## SUPPLIED DATA:
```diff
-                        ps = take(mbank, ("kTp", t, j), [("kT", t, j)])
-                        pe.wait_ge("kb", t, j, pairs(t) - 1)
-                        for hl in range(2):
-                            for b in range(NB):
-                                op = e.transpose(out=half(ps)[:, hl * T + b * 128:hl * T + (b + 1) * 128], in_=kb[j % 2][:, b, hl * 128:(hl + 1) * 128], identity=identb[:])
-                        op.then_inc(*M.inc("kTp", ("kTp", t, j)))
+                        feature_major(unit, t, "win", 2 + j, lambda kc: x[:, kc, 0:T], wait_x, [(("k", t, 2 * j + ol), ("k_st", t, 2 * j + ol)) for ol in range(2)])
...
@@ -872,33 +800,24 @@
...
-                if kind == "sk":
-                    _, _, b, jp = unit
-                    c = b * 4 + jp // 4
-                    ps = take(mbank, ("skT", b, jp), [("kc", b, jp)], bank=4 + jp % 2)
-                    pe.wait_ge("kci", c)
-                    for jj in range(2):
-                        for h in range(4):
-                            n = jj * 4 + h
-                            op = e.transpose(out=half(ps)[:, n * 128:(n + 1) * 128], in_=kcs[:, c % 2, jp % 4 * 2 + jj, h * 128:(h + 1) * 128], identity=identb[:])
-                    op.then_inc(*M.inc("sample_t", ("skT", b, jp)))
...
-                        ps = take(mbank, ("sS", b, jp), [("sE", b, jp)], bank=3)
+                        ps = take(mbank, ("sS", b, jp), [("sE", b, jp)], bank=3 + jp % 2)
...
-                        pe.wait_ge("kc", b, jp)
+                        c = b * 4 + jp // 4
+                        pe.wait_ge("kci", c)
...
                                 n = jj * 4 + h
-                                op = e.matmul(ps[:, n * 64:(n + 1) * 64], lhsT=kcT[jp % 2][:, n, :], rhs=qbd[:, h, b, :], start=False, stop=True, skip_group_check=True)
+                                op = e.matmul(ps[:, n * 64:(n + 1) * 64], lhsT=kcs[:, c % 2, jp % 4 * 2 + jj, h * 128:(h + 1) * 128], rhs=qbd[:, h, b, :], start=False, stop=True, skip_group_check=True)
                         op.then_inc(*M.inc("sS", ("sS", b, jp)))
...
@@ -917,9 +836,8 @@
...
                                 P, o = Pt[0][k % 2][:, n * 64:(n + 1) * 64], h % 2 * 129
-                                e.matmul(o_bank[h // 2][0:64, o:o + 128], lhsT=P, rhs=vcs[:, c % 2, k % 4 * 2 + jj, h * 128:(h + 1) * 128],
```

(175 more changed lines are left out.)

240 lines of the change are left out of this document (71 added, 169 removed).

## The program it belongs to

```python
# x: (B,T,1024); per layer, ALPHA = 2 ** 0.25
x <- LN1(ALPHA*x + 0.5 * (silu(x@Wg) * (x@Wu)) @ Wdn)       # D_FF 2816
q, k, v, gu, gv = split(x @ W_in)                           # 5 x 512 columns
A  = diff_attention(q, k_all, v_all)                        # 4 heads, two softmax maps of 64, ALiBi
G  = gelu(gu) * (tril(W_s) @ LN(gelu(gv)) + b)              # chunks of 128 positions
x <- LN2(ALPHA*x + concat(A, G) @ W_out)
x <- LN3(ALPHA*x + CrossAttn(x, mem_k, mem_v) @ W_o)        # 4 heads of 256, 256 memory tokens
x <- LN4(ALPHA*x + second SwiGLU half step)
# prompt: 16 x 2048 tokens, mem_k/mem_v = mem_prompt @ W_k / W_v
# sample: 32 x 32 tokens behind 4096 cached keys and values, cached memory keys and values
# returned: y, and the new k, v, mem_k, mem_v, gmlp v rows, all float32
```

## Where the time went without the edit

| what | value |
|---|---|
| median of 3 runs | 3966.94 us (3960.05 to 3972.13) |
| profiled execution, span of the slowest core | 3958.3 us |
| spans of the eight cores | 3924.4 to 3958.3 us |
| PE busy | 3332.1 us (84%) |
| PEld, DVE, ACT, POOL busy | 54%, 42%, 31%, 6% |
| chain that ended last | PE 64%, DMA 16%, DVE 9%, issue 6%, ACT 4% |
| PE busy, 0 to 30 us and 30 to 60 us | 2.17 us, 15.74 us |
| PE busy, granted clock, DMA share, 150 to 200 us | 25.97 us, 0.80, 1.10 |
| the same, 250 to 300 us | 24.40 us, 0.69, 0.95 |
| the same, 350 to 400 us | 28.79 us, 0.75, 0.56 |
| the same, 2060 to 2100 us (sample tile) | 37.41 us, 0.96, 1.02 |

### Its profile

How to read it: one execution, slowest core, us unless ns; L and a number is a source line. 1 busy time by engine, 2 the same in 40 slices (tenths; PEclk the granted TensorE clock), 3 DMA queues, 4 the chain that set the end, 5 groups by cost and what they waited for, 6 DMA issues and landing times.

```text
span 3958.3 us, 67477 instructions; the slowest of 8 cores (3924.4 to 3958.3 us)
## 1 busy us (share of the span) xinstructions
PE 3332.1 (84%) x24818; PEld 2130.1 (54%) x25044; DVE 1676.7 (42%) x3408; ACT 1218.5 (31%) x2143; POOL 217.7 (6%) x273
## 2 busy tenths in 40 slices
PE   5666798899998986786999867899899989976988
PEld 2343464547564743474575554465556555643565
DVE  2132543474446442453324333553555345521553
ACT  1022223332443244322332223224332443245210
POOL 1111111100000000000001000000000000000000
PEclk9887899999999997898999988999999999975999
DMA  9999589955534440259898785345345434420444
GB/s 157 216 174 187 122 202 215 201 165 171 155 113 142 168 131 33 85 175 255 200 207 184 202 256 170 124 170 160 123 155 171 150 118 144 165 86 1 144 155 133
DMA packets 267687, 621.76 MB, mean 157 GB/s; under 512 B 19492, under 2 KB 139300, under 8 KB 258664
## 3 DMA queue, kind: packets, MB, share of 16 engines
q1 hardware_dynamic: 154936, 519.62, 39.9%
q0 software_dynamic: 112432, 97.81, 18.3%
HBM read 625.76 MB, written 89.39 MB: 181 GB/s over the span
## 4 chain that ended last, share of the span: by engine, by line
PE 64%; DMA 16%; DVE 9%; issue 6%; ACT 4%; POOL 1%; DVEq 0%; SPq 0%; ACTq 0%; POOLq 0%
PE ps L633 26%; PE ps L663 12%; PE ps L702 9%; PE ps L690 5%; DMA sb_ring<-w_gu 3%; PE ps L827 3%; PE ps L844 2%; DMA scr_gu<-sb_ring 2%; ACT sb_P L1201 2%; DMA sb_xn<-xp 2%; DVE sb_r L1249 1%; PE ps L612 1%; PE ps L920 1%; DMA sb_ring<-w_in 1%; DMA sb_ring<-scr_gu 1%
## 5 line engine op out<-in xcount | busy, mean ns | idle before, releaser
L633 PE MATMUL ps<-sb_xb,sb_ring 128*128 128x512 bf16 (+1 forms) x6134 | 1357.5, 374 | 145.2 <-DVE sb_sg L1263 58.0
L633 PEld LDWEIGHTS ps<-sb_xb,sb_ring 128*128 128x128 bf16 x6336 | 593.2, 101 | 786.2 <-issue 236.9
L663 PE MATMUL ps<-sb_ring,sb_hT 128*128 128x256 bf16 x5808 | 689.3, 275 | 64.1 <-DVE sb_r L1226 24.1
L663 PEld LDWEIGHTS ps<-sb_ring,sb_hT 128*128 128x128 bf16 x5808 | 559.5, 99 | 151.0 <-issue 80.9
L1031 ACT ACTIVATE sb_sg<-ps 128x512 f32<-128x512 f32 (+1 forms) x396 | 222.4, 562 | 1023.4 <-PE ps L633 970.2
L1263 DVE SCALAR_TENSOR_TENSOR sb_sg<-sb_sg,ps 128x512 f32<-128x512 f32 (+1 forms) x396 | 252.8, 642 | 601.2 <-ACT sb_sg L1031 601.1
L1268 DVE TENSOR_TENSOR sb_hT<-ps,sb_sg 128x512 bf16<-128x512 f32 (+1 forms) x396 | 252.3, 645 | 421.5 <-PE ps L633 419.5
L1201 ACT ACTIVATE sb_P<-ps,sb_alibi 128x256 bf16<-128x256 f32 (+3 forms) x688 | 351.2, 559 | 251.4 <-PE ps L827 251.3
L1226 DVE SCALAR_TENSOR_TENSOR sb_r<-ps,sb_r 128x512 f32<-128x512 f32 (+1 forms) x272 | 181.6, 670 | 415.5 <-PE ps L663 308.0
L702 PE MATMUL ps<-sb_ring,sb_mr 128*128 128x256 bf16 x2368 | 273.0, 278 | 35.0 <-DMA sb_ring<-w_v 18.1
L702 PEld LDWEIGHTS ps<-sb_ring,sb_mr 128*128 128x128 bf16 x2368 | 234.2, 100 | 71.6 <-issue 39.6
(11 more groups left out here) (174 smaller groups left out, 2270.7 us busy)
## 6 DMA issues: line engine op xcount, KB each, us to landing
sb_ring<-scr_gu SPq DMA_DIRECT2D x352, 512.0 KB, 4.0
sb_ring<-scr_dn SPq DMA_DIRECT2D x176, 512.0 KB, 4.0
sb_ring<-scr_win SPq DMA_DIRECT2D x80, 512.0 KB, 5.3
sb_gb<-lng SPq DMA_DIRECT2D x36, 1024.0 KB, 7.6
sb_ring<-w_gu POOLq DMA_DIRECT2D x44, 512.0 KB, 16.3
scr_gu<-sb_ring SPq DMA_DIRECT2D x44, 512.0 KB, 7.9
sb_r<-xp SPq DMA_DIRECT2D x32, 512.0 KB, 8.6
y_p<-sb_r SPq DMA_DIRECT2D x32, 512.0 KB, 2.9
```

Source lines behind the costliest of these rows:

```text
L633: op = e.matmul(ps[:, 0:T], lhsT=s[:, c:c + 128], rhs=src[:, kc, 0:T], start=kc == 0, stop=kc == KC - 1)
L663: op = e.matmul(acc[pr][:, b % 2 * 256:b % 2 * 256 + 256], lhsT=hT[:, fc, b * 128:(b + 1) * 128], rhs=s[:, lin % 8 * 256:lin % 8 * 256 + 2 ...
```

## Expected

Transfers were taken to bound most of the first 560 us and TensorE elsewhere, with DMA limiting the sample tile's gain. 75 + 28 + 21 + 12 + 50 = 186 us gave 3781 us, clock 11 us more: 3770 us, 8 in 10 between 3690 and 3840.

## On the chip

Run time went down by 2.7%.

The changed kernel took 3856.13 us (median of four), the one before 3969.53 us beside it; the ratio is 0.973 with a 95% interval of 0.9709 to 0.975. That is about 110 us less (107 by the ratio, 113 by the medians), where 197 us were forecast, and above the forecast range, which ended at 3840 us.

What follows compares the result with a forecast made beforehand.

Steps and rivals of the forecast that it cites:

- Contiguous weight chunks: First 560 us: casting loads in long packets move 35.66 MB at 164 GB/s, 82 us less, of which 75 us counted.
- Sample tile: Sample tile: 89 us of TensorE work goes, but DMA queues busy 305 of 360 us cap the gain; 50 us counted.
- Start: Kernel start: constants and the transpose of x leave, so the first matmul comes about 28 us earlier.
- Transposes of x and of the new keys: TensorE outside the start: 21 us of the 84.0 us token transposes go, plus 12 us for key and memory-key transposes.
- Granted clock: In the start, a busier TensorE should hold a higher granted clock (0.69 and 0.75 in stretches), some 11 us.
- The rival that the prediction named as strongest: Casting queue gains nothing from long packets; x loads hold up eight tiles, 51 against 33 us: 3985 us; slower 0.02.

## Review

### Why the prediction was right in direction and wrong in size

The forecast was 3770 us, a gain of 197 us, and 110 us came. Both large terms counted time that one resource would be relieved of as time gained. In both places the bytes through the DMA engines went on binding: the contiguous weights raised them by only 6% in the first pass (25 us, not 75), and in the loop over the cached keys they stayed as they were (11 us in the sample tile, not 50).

## WHAT YOU WILL DO:
A single figure, please: the number of lines in the data that hold the string "LDWEIGHTS".

## RESPONSE BELOW:
3